Content starts

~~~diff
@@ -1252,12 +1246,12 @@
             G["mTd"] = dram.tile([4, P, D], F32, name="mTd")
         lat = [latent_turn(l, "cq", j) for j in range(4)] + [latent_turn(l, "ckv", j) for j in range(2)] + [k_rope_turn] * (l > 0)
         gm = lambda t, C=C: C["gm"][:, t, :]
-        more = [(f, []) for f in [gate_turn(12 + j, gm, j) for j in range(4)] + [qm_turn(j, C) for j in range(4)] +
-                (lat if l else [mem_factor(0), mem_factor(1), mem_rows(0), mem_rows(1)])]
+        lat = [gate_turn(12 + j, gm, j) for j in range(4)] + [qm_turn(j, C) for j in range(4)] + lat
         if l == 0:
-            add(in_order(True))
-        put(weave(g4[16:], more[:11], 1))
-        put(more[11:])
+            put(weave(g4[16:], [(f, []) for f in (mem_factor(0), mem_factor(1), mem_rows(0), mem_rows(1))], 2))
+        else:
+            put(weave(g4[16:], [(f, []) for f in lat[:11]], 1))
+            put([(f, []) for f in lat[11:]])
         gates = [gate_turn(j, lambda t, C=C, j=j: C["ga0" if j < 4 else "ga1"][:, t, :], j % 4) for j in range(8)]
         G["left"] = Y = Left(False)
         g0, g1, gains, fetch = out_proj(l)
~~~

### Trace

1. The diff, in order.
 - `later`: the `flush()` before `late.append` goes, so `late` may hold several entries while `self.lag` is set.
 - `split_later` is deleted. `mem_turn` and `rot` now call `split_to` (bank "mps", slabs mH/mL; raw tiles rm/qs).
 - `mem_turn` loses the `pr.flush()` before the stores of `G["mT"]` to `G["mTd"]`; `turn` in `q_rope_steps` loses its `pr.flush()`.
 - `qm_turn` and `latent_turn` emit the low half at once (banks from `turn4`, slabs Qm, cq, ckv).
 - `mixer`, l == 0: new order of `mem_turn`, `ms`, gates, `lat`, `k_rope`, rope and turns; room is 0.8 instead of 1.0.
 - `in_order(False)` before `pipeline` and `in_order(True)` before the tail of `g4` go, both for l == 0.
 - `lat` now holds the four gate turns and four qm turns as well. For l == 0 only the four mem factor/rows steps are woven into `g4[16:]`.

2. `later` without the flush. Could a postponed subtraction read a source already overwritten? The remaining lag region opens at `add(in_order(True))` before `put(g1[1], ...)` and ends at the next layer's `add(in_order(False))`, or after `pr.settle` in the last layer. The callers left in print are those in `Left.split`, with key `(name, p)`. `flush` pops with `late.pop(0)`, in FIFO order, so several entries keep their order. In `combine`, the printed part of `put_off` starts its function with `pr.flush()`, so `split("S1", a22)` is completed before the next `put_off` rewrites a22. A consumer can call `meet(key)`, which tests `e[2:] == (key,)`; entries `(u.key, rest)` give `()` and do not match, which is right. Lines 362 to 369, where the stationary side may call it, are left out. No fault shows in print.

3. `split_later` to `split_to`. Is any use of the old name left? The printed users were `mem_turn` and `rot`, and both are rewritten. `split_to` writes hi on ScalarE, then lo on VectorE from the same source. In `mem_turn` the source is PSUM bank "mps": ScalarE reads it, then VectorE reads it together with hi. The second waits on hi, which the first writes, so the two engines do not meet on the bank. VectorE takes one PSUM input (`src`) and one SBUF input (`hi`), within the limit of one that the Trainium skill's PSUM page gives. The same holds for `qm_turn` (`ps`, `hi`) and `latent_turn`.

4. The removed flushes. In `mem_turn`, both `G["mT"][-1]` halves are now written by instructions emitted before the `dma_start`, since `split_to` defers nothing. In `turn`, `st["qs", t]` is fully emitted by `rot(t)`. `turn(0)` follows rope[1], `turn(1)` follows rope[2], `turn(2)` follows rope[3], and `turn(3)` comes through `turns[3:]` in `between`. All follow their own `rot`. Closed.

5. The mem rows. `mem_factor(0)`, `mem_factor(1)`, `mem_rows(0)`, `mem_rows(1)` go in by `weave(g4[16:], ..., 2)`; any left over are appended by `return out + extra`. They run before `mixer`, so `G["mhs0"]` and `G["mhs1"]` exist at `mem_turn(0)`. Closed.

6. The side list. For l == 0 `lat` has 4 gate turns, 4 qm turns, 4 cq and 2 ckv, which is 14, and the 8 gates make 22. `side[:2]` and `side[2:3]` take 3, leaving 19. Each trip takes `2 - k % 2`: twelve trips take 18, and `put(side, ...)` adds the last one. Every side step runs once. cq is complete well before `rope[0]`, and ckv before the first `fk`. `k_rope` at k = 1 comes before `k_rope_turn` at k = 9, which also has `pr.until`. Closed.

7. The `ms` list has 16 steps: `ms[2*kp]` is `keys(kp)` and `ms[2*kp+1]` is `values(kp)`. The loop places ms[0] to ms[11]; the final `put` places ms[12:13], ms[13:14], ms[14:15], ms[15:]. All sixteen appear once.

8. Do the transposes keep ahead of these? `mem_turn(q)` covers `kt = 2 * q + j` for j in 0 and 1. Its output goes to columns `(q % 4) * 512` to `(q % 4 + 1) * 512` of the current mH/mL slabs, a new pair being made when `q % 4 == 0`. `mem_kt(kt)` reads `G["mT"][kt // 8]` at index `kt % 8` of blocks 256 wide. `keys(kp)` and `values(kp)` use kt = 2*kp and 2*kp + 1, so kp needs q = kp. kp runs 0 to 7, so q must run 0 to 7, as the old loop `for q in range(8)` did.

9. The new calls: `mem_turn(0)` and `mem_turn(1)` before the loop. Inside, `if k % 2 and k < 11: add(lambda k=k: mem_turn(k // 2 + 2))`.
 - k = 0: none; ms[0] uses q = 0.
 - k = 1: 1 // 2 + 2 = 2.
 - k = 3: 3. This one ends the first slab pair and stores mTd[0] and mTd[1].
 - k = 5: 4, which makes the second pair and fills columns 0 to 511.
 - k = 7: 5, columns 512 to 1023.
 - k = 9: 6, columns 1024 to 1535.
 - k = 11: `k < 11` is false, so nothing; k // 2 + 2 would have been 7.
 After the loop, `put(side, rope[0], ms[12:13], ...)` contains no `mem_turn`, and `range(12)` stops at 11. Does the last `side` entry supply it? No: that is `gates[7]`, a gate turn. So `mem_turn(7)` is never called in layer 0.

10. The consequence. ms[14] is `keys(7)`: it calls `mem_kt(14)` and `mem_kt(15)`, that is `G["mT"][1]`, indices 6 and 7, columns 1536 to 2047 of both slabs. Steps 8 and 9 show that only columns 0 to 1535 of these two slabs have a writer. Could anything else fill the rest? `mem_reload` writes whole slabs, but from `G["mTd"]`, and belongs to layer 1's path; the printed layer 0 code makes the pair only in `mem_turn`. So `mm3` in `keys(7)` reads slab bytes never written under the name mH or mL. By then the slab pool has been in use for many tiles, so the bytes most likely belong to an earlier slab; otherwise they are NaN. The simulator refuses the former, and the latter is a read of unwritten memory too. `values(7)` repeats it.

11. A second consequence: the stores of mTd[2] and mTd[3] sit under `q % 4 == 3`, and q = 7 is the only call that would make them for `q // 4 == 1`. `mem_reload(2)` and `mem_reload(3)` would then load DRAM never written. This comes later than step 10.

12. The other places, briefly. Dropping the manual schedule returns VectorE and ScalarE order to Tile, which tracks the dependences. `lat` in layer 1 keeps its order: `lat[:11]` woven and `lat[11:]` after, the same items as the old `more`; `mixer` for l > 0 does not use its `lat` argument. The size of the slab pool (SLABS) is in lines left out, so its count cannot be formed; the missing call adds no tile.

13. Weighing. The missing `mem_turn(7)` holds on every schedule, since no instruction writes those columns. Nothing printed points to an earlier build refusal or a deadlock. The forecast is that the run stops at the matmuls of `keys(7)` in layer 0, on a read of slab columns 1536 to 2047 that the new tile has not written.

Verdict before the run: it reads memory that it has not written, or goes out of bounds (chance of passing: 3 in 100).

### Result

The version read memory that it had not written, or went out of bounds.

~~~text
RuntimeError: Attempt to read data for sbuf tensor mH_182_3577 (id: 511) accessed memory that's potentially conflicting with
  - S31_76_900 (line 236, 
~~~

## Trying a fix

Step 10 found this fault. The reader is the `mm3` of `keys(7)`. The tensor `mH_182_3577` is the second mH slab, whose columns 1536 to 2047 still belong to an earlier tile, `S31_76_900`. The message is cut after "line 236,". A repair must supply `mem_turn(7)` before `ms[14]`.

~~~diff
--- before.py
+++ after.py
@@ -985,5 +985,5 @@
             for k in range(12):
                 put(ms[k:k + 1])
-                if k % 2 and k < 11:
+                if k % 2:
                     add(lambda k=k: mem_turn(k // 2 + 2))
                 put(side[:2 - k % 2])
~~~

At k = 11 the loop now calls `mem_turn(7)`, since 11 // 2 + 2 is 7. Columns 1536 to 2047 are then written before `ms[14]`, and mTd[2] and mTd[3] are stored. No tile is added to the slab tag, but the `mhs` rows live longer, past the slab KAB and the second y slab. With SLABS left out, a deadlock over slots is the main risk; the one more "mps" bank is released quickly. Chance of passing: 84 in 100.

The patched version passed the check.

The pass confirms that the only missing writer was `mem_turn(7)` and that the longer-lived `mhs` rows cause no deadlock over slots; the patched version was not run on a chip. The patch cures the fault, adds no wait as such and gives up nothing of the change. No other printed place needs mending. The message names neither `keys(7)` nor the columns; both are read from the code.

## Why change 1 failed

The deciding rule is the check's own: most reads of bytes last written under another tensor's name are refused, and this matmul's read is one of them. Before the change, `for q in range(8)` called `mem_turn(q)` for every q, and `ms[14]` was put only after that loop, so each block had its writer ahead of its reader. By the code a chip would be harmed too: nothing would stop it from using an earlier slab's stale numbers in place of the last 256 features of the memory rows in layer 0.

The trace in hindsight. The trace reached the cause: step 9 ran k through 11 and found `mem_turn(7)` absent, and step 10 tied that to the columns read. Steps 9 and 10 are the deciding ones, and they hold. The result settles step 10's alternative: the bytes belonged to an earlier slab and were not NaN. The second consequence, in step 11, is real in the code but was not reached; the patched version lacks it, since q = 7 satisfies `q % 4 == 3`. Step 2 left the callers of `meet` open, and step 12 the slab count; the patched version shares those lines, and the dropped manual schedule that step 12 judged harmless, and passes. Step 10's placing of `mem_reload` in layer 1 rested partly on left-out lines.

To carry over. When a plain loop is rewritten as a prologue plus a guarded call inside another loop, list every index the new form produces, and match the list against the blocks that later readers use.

Content ends

→ **Exercise objective**
Return, with no change at all, every line in the entries above from the line containing "8. Do the transposes" through the line containing "- k = 3: 3. This".

→ **Expected answer**
8. Do the transposes keep ahead of these? `mem_turn(q)` covers `kt = 2 * q + j` for j in 0 and 1. Its output goes to columns `(q % 4) * 512` to `(q % 4 + 1) * 512` of the current mH/mL slabs, a new pair being made when `q % 4 == 0`. `mem_kt(kt)` reads `G["mT"][kt // 8]` at index `kt % 8` of blocks 256 wide. `keys(kp)` and `values(kp)` use kt = 2*kp and 2*kp + 1, so kp needs q = kp. kp runs 0 to 7, so q must run 0 to 7, as the old loop `for q in range(8)` did.

9. The new calls: `mem_turn(0)` and `mem_turn(1)` before the loop. Inside, `if k % 2 and k < 11: add(lambda k=k: mem_turn(k // 2 + 2))`.
 - k = 0: none; ms[0] uses q = 0.
 - k = 1: 1 // 2 + 2 = 2.
 - k = 3: 3. This one ends the first slab pair and stores mTd[0] and mTd[1].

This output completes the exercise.